• [WHAT NEEDS TO BE DONE] Pick the lines holding the string "rearrange" out of the records and copy them.

┌─ ENTRIES PROVIDED

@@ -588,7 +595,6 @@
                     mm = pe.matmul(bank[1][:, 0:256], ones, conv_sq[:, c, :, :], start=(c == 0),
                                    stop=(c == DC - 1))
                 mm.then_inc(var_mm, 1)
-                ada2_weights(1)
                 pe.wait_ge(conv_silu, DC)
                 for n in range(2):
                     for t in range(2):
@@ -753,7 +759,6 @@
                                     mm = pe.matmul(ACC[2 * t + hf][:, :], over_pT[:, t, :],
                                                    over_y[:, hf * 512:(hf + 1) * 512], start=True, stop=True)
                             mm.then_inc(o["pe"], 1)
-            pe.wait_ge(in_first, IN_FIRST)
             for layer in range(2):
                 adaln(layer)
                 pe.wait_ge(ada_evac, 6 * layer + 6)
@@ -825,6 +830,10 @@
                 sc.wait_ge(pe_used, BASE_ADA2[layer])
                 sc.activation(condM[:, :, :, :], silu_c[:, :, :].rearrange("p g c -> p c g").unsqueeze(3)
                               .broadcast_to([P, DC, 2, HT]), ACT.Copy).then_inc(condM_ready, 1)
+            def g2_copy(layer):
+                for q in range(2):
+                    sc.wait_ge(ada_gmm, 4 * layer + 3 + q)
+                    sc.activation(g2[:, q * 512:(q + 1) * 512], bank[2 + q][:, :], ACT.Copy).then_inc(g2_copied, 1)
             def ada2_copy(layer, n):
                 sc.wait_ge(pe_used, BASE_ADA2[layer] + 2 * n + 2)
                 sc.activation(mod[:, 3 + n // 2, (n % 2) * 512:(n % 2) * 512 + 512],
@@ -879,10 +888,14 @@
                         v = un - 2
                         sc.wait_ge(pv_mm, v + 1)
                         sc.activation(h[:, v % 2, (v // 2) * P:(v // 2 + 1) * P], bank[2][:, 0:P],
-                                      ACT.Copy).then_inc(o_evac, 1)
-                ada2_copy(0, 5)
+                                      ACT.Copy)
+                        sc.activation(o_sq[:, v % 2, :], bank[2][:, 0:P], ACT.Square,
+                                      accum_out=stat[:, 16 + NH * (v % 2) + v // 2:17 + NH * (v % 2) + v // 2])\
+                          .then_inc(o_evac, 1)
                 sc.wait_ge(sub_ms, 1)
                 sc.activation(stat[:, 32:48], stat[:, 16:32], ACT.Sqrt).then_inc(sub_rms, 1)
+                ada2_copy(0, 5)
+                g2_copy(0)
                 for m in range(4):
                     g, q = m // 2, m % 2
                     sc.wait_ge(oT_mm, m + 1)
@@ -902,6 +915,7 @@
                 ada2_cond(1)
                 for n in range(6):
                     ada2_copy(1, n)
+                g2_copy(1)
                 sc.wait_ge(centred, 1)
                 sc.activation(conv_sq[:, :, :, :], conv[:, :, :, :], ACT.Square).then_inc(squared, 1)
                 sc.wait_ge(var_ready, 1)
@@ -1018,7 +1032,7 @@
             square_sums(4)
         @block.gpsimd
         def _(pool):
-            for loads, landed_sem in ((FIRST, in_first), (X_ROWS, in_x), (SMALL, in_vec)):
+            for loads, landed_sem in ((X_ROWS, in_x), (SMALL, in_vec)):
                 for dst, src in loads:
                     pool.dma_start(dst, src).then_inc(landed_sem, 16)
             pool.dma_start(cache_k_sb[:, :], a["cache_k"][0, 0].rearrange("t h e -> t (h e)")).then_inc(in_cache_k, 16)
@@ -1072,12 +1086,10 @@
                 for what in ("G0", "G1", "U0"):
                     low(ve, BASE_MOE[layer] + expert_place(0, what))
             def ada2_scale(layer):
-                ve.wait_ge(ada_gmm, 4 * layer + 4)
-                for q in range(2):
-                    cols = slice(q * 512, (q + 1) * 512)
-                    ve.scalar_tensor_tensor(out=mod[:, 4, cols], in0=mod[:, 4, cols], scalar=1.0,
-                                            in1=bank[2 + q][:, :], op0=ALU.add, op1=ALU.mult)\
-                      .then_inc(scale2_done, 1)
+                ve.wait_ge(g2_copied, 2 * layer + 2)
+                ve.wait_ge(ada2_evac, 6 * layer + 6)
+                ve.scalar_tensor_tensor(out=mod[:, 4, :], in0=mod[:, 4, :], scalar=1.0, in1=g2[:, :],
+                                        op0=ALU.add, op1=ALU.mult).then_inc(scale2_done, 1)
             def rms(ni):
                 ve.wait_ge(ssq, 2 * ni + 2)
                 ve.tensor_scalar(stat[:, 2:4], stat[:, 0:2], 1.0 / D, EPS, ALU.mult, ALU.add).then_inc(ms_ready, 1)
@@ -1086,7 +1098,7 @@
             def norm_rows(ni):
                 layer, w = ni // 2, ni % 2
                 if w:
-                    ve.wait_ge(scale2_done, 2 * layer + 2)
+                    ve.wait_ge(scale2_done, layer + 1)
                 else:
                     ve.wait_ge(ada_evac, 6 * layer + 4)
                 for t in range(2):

└─

• [OUTPUT BELOW]
                 sc.activation(condM[:, :, :, :], silu_c[:, :, :].rearrange("p g c -> p c g").unsqueeze(3)
             pool.dma_start(cache_k_sb[:, :], a["cache_k"][0, 0].rearrange("t h e -> t (h e)")).then_inc(in_cache_k, 16)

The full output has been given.